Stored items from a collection
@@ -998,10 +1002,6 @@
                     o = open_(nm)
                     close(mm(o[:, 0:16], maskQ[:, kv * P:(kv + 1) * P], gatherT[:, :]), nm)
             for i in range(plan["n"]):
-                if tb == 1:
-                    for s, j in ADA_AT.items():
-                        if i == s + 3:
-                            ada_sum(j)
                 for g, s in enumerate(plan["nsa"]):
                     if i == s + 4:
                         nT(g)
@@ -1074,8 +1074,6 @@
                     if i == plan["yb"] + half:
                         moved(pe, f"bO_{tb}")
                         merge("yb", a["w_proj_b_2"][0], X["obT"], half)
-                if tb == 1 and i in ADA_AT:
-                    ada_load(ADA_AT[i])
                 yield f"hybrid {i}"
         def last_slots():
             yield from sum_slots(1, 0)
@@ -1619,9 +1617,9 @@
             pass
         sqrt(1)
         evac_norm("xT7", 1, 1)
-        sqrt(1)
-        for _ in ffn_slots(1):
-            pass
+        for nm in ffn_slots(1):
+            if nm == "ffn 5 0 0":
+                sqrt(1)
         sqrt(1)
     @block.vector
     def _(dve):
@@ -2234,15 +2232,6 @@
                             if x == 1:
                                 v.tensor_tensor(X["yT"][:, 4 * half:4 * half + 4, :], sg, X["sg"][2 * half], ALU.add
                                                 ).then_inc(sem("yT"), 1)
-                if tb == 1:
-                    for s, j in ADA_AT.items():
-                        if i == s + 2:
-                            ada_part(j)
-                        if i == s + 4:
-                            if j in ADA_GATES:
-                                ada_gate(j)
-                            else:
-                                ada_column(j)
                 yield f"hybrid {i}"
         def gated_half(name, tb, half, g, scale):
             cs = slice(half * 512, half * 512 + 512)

» **About this task**
Whenever a line in the entries above includes the word "half", pull that line out.

» **Exercise output**
                     if i == plan["yb"] + half:
                         merge("yb", a["w_proj_b_2"][0], X["obT"], half)
                                 v.tensor_tensor(X["yT"][:, 4 * half:4 * half + 4, :], sg, X["sg"][2 * half], ALU.add
         def gated_half(name, tb, half, g, scale):
             cs = slice(half * 512, half * 512 + 512)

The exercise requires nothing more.